*YOUR INSTRUCTIONS*
Scan the records below, and wherever a line has the word "factors", pull it out.

--------

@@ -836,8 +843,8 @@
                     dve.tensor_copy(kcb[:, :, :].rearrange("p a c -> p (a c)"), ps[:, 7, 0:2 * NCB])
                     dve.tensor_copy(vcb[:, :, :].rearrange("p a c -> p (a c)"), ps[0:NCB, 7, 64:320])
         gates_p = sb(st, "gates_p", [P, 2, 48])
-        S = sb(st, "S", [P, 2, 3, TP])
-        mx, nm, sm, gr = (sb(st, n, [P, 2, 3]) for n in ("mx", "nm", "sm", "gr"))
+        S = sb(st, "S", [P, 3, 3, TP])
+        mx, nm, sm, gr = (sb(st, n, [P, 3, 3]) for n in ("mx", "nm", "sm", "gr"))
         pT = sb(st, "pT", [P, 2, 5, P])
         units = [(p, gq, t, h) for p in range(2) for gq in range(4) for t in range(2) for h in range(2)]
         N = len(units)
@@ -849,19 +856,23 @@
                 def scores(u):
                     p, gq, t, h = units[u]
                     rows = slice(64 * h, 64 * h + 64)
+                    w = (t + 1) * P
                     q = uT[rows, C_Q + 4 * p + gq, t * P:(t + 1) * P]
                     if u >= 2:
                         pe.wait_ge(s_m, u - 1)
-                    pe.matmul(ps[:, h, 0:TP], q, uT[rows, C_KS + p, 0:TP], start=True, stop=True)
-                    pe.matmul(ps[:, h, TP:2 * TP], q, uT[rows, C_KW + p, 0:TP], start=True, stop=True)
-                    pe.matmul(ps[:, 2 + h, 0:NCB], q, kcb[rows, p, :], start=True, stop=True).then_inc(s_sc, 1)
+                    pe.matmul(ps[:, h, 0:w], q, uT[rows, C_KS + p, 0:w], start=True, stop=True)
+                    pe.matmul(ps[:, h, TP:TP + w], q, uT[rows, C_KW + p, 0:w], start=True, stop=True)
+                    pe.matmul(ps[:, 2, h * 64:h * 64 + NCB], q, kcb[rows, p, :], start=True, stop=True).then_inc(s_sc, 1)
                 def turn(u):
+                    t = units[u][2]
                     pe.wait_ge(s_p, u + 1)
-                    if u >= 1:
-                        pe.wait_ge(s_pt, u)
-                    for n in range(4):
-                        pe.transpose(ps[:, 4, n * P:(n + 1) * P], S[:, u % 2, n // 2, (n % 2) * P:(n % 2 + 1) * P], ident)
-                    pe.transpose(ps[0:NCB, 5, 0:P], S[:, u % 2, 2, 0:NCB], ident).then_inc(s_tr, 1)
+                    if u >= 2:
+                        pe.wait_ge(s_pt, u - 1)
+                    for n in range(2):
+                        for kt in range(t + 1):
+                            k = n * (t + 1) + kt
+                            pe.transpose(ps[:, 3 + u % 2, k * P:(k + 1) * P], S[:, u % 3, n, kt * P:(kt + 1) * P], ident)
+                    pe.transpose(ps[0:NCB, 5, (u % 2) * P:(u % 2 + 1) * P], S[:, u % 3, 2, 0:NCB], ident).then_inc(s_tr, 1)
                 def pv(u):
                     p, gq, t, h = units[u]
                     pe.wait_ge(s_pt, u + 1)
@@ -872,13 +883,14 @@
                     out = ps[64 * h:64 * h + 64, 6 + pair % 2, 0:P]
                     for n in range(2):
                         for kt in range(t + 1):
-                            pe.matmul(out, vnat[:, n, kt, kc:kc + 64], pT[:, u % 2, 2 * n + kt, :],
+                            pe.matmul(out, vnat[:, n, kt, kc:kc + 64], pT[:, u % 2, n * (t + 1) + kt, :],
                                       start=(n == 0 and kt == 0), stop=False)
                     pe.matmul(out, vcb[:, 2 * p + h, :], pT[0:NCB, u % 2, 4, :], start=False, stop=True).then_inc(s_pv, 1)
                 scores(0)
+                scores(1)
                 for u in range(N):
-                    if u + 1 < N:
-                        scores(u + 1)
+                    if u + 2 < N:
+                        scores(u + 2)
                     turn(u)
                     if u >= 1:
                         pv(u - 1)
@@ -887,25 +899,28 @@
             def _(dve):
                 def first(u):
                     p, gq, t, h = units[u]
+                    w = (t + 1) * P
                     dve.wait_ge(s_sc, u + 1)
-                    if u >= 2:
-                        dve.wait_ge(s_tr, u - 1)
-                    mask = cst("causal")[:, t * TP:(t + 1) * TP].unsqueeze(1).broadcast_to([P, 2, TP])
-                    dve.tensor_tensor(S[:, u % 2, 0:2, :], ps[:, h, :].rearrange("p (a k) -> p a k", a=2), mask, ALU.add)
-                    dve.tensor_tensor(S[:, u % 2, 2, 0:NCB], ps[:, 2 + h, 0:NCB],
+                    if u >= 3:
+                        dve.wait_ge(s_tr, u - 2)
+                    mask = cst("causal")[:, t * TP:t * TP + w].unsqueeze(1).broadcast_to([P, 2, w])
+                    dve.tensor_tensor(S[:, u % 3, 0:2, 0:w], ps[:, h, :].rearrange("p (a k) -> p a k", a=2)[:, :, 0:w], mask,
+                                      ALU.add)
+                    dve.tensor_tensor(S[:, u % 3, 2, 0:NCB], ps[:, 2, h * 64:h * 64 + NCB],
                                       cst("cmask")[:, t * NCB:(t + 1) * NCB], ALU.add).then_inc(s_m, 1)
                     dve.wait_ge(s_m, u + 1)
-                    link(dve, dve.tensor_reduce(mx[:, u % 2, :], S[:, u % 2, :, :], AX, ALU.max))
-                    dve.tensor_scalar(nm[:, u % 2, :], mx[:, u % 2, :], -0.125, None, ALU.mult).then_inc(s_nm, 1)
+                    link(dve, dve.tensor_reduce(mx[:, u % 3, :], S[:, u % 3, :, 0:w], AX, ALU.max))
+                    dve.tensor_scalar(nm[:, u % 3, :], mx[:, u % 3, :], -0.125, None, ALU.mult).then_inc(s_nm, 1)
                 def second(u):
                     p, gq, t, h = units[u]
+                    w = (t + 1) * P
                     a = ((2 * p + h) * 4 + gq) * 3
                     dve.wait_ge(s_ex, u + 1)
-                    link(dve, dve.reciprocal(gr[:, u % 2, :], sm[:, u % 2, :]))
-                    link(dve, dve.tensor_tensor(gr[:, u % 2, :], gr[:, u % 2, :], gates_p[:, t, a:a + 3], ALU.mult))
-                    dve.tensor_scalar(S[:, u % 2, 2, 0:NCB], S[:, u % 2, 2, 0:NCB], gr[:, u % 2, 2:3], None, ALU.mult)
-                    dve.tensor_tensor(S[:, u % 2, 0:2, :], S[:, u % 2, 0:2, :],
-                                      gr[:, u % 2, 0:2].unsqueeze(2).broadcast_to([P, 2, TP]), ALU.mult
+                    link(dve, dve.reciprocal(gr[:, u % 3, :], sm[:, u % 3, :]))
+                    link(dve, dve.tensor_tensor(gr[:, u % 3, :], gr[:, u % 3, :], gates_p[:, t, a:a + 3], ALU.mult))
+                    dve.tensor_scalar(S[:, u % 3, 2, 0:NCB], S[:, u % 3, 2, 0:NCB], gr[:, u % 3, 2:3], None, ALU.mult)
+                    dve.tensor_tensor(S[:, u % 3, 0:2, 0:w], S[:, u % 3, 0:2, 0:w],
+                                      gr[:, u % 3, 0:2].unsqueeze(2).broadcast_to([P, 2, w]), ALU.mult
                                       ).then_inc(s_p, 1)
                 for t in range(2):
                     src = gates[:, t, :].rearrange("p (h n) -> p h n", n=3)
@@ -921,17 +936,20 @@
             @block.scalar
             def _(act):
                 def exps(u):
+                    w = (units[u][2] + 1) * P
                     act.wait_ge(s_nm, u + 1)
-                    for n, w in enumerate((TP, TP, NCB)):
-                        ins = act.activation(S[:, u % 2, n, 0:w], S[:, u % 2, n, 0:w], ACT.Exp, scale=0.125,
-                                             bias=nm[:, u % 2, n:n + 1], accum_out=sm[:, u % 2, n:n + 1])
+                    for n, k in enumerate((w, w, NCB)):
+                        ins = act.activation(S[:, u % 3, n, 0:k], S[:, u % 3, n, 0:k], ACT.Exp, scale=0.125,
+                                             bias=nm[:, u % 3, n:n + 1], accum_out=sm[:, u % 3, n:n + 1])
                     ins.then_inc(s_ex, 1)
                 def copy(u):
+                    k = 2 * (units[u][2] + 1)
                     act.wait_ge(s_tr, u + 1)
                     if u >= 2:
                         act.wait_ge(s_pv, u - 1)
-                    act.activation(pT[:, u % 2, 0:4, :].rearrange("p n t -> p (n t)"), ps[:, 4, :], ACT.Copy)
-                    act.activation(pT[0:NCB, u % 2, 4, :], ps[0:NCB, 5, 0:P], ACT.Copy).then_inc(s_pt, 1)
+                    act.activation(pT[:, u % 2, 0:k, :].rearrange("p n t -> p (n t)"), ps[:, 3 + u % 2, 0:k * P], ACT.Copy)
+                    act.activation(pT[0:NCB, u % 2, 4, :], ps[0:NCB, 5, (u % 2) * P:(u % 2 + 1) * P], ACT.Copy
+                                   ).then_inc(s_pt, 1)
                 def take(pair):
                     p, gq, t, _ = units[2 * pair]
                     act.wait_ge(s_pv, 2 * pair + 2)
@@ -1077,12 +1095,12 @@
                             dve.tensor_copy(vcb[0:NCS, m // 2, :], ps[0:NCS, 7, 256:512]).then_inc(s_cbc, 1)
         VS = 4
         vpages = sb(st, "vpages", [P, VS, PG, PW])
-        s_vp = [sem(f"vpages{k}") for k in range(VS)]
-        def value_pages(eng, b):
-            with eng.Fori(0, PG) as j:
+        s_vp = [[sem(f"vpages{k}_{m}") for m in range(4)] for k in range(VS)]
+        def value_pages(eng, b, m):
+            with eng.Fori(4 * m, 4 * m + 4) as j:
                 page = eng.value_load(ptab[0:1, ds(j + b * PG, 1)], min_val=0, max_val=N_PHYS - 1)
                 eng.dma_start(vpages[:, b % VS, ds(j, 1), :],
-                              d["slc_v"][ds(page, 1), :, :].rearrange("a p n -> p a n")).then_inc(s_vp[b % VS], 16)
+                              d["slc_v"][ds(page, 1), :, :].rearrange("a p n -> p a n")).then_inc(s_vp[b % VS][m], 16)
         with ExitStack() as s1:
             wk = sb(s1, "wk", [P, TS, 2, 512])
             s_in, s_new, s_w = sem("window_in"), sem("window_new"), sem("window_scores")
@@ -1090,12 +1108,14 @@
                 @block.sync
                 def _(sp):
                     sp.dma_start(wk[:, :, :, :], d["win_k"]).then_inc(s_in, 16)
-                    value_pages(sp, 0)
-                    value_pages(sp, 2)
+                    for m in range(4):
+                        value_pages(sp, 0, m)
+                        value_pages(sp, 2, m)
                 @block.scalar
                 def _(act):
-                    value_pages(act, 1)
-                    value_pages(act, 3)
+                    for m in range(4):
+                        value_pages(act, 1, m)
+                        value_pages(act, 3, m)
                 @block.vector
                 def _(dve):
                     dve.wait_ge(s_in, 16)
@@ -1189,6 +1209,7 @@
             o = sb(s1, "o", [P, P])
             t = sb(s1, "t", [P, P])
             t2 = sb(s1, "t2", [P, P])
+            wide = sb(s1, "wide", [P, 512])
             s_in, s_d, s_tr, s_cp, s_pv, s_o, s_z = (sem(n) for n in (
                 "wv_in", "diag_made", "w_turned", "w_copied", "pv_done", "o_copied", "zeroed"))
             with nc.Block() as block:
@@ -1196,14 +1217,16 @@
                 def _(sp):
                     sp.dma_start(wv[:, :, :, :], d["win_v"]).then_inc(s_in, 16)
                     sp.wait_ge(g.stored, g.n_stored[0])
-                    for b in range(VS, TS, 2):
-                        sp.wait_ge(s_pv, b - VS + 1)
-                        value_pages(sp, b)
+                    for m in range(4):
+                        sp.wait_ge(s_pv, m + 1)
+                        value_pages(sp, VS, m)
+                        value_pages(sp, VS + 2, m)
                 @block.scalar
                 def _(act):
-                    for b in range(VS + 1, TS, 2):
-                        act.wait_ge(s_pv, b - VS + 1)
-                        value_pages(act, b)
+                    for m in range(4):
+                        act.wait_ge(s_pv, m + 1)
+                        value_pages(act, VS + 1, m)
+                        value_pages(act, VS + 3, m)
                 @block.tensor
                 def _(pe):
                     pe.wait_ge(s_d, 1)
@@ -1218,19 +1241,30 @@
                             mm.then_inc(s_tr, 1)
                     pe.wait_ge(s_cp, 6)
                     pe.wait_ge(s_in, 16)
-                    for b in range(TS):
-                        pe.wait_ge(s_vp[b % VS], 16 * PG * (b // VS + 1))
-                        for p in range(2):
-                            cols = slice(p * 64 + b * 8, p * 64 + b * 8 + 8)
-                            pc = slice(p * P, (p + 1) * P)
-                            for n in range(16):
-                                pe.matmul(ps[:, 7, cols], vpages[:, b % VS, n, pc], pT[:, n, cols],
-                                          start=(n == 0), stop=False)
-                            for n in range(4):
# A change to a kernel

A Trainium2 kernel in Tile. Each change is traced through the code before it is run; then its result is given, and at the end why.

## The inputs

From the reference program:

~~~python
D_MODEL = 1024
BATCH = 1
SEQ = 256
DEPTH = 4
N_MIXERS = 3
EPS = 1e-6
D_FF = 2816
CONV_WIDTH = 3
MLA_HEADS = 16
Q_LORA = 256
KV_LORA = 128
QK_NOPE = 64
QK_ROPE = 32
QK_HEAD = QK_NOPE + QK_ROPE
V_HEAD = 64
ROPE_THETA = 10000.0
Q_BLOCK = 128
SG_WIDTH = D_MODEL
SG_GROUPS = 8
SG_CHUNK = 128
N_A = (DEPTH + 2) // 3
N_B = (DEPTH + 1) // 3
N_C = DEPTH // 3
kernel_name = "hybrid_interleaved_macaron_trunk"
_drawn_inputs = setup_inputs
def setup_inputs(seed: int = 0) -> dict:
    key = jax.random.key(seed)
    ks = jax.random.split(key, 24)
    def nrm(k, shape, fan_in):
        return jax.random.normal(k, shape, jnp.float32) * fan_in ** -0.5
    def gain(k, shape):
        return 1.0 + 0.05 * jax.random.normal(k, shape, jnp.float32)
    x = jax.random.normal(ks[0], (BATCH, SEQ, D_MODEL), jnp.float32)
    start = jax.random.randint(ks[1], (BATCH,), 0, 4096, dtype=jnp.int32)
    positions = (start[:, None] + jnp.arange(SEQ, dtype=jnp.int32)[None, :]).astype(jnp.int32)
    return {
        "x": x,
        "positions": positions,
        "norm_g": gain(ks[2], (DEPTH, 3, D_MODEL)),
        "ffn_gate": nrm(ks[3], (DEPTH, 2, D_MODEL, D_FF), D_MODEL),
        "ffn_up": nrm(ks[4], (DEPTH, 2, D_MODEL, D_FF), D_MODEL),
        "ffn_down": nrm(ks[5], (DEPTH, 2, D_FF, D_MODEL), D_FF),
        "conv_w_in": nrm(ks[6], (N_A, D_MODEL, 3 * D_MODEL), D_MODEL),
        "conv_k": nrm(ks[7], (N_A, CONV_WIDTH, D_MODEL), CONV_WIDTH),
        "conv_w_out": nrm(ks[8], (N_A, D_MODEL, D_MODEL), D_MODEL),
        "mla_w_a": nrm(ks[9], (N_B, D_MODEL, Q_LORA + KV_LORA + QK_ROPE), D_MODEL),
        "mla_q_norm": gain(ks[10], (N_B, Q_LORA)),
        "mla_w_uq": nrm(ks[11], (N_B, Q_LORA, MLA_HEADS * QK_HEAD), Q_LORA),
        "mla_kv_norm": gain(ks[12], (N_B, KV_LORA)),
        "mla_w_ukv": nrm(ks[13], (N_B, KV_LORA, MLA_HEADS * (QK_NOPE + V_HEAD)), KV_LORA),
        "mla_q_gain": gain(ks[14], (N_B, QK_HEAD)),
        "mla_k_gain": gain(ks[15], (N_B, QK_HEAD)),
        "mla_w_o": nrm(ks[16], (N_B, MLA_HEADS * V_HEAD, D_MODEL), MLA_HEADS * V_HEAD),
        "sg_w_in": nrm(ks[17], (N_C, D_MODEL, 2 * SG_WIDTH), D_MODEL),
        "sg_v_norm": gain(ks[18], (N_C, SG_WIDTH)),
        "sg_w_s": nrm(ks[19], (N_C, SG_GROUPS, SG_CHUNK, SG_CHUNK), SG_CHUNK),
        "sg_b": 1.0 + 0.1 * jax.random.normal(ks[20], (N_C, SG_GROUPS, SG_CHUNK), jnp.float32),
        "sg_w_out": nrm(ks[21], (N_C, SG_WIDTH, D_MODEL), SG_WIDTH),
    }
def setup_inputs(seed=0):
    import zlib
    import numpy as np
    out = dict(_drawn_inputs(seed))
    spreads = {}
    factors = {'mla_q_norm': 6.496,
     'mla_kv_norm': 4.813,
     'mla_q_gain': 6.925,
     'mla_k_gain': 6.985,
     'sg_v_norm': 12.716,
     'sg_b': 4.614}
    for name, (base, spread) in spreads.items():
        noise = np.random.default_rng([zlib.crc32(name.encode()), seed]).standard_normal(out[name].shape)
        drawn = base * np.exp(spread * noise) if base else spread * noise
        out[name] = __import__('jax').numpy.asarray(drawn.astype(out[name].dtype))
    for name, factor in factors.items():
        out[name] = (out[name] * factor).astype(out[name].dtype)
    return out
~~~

--------

*OUTPUT BELOW*
    factors = {'mla_q_norm': 6.496,
    for name, factor in factors.items():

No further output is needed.